— Assignment —
Look through the material below and show every line with the word "only".

— Extracted information —
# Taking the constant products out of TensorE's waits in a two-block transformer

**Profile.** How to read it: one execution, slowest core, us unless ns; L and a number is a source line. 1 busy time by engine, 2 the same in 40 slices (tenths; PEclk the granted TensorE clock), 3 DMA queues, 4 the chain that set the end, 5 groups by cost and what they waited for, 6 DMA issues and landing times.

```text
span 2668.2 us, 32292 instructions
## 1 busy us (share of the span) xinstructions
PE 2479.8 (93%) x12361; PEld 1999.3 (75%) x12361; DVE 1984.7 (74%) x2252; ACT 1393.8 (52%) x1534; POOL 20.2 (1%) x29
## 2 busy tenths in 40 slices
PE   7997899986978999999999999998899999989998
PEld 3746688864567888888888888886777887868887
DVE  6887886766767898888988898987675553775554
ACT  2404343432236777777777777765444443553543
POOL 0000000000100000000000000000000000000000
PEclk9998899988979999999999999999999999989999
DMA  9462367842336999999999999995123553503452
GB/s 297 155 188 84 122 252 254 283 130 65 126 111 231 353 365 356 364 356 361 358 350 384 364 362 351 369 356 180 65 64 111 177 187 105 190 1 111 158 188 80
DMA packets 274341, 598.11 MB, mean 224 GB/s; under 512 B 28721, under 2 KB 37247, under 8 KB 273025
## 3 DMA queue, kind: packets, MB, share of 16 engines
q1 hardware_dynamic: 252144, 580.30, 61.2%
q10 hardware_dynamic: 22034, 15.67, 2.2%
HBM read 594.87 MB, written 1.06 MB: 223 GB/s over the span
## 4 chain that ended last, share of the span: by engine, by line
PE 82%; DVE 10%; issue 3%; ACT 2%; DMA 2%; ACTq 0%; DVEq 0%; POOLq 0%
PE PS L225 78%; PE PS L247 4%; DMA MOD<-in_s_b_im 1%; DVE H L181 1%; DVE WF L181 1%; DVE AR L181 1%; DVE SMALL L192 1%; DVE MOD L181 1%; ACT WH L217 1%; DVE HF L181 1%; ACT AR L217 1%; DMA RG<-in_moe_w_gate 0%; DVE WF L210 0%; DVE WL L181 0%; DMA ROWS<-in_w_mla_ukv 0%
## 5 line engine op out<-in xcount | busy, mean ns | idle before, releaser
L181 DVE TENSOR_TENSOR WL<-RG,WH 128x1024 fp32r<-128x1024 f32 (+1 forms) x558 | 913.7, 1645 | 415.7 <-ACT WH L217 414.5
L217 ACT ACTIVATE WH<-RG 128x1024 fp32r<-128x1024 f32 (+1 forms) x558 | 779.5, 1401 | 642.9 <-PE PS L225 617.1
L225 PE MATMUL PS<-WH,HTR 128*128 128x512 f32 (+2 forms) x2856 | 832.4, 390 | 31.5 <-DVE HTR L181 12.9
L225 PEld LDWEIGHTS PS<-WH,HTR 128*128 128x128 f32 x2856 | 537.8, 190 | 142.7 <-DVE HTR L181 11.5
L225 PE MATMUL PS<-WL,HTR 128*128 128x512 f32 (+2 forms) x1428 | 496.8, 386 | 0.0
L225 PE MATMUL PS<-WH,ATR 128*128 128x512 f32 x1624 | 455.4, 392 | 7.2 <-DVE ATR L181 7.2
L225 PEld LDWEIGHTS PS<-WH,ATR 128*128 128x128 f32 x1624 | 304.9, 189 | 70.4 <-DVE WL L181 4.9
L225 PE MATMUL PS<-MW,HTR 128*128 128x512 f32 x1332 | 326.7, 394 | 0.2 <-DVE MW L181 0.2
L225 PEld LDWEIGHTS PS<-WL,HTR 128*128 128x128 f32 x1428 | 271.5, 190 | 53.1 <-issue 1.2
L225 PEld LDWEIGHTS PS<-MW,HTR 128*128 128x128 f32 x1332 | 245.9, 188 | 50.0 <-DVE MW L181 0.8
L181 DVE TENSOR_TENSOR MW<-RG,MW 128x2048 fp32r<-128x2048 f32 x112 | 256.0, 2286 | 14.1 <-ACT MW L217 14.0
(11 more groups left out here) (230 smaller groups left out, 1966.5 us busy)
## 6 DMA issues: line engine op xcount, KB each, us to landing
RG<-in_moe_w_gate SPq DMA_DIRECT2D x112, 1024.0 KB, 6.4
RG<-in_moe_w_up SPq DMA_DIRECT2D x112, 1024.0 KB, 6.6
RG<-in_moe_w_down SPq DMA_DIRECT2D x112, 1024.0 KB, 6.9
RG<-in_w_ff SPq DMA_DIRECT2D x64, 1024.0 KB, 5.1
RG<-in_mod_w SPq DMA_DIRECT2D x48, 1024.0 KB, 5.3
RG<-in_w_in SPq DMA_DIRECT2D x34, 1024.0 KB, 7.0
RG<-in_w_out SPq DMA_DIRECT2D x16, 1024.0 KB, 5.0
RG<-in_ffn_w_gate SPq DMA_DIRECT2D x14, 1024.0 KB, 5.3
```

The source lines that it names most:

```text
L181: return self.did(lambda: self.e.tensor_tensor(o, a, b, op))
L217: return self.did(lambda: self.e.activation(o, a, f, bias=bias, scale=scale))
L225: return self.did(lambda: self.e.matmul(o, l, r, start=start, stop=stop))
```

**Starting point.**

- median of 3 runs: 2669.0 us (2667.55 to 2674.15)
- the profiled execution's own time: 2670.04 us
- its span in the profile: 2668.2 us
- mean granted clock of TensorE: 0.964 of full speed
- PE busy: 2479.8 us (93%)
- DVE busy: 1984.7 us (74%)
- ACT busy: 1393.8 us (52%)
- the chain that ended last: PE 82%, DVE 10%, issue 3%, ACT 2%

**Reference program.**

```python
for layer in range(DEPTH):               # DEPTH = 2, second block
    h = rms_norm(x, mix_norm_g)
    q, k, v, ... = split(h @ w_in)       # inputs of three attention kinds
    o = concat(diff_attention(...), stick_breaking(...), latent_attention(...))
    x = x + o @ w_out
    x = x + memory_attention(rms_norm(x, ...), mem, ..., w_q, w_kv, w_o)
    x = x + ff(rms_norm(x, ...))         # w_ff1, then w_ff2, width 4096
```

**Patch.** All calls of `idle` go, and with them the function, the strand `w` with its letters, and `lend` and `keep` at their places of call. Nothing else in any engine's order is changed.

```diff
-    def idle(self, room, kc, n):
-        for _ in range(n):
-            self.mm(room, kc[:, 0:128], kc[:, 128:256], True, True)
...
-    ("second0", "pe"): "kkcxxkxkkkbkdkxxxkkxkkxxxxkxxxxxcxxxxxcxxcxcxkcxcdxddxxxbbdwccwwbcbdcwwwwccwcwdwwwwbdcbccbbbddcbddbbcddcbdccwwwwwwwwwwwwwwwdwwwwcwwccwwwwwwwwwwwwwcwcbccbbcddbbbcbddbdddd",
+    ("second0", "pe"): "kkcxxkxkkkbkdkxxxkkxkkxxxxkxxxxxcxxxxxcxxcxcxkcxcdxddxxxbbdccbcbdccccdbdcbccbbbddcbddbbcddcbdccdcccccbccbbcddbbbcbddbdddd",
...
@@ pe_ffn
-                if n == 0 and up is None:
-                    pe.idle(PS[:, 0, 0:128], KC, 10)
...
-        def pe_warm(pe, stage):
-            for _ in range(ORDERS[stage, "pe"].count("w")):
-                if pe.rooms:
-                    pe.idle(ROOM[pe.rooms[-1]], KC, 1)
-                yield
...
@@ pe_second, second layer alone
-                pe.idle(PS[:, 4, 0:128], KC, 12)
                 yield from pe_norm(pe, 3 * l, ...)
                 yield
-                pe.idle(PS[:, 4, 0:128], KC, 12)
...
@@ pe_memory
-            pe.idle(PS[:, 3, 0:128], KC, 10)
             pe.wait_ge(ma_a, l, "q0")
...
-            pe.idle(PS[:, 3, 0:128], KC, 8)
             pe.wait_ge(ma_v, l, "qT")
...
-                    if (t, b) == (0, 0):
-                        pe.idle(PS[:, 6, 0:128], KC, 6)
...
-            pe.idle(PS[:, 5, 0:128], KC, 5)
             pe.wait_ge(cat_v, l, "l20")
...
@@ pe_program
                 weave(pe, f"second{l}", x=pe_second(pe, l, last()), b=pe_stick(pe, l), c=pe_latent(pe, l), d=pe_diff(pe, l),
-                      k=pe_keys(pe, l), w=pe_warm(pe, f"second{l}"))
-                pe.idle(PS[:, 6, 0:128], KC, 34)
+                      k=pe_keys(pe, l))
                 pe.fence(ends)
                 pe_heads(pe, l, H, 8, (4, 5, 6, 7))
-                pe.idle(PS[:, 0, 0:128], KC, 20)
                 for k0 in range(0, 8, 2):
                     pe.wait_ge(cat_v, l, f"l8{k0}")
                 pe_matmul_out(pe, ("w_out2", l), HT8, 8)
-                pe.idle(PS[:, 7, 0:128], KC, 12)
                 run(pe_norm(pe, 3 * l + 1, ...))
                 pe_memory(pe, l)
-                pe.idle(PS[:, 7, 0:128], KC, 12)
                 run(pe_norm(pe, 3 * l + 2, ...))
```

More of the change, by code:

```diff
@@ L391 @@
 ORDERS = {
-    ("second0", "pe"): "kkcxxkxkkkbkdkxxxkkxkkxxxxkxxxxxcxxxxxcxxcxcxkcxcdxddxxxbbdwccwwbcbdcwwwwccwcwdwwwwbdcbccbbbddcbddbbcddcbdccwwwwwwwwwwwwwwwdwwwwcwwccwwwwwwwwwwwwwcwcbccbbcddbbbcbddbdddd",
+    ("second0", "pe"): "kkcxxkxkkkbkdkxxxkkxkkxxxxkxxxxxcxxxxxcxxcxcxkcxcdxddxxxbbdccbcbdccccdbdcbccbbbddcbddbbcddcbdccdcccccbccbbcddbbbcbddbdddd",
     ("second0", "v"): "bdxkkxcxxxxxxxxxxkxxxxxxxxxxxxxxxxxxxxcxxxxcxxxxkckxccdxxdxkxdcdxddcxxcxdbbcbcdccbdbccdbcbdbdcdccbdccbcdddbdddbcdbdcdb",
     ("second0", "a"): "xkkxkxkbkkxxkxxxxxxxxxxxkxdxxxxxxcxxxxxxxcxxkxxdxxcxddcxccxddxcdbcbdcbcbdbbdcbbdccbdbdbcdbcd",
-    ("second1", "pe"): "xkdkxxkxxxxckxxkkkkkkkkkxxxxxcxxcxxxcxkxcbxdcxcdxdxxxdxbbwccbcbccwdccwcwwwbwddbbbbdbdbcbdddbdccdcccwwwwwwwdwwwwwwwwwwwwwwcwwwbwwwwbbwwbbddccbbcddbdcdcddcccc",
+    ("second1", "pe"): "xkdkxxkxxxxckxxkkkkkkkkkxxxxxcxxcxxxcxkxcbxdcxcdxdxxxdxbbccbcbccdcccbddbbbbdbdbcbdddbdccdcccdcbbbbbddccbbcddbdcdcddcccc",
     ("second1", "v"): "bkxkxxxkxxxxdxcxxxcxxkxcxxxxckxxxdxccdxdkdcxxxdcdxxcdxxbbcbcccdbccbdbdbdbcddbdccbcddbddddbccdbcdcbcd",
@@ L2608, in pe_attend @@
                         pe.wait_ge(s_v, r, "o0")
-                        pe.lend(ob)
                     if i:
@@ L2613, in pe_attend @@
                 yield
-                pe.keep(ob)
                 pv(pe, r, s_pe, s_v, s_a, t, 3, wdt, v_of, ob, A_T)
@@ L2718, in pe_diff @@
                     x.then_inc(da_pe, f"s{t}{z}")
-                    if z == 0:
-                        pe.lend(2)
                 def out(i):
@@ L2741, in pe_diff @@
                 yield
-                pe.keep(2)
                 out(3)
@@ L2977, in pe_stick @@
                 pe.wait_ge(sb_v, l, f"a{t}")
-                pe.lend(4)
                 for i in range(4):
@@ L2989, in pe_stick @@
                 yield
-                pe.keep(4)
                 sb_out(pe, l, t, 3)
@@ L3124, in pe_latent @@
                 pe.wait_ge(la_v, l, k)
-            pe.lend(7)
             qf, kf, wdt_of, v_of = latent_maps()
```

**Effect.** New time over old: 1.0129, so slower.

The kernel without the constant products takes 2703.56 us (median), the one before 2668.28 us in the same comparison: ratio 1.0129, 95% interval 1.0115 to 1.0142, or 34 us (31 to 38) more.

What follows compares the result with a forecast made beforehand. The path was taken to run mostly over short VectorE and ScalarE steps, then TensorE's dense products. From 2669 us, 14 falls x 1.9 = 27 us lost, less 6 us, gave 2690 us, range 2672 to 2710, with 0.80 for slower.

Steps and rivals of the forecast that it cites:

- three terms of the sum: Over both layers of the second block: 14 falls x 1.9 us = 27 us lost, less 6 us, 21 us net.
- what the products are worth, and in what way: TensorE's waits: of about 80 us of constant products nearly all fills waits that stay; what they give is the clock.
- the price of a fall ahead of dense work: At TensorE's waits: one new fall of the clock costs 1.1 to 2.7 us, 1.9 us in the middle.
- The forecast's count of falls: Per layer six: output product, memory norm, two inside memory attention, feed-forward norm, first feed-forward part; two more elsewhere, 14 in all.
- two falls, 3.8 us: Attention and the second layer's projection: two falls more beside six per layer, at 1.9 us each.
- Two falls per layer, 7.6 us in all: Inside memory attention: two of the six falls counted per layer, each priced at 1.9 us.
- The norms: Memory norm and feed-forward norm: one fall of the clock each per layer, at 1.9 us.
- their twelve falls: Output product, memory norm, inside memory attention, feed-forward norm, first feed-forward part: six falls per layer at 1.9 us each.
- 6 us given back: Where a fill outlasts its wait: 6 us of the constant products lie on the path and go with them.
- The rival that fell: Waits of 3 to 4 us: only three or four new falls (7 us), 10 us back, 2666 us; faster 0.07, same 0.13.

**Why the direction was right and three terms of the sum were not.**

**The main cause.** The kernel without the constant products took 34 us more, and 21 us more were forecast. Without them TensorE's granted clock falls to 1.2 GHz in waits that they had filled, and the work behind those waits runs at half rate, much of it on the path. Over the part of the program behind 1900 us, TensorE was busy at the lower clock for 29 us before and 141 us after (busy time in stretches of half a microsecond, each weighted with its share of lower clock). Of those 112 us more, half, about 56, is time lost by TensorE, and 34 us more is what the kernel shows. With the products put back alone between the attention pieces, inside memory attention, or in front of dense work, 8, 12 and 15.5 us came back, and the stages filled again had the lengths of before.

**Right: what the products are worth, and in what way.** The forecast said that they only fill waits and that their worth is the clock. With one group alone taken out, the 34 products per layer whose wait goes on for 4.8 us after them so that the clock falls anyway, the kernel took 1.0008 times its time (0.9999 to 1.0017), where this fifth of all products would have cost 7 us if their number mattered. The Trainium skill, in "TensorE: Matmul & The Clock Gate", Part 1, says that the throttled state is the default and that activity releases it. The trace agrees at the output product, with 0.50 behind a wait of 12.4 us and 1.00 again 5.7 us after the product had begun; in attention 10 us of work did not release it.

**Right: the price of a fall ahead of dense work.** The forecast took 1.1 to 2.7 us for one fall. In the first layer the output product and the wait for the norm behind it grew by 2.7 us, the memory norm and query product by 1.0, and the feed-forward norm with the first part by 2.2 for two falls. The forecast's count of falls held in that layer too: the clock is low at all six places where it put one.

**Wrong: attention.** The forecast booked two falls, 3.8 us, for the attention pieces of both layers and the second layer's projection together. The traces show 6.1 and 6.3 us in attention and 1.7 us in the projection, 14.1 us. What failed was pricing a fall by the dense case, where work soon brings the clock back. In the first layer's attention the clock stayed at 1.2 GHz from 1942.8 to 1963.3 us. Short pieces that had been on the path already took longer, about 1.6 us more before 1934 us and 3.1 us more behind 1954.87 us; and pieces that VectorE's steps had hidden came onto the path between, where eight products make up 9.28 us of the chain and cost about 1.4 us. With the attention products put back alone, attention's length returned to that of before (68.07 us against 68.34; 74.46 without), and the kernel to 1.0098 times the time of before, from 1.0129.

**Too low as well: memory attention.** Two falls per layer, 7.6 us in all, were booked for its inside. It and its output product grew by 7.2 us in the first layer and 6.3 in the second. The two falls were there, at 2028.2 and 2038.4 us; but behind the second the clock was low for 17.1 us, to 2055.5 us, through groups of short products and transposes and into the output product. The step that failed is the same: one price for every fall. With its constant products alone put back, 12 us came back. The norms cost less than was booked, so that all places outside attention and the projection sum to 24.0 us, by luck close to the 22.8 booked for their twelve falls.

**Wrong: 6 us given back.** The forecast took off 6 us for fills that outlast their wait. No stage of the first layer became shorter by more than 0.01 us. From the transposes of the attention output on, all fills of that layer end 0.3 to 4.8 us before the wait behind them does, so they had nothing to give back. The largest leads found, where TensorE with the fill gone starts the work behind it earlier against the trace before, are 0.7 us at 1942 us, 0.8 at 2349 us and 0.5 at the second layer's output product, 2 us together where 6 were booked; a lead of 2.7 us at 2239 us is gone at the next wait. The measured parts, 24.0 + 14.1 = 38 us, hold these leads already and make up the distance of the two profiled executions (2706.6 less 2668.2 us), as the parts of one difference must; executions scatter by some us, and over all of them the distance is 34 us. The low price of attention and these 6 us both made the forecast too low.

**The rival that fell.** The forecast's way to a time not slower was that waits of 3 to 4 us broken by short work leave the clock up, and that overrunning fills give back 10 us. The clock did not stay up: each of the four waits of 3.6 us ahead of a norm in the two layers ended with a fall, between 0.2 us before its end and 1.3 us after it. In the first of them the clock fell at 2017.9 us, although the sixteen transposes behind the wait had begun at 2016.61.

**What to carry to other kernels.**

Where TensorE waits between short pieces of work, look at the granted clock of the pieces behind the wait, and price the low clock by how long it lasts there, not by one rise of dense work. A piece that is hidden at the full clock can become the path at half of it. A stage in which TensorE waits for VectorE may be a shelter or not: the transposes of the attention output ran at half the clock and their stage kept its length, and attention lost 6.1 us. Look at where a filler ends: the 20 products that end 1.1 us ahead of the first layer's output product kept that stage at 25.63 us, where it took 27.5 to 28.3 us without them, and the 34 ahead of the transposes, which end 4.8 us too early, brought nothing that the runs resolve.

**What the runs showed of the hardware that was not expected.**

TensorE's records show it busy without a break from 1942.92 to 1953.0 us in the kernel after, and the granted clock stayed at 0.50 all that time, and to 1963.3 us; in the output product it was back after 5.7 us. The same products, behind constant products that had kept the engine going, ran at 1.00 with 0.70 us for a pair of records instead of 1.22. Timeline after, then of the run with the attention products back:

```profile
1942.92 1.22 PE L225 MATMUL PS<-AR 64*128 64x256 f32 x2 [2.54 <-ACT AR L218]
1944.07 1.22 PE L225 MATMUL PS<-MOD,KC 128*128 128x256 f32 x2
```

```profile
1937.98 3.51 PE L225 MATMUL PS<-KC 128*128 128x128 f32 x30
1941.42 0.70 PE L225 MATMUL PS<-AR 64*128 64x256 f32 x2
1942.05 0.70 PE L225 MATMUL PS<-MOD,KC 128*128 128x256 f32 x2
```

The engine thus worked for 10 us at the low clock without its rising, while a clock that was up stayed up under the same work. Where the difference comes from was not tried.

— Task solution —
- The rival that fell: Waits of 3 to 4 us: only three or four new falls (7 us), 10 us back, 2666 us; faster 0.07, same 0.13.
**Right: what the products are worth, and in what way.** The forecast said that they only fill waits and that their worth is the clock. With one group alone taken out, the 34 products per layer whose wait goes on for 4.8 us after them so that the clock falls anyway, the kernel took 1.0008 times its time (0.9999 to 1.0017), where this fifth of all products would have cost 7 us if their number mattered. The Trainium skill, in "TensorE: Matmul & The Clock Gate", Part 1, says that the throttled state is the default and that activity releases it. The trace agrees at the output product, with 0.50 behind a wait of 12.4 us and 1.00 again 5.7 us after the product had begun; in attention 10 us of work did not release it.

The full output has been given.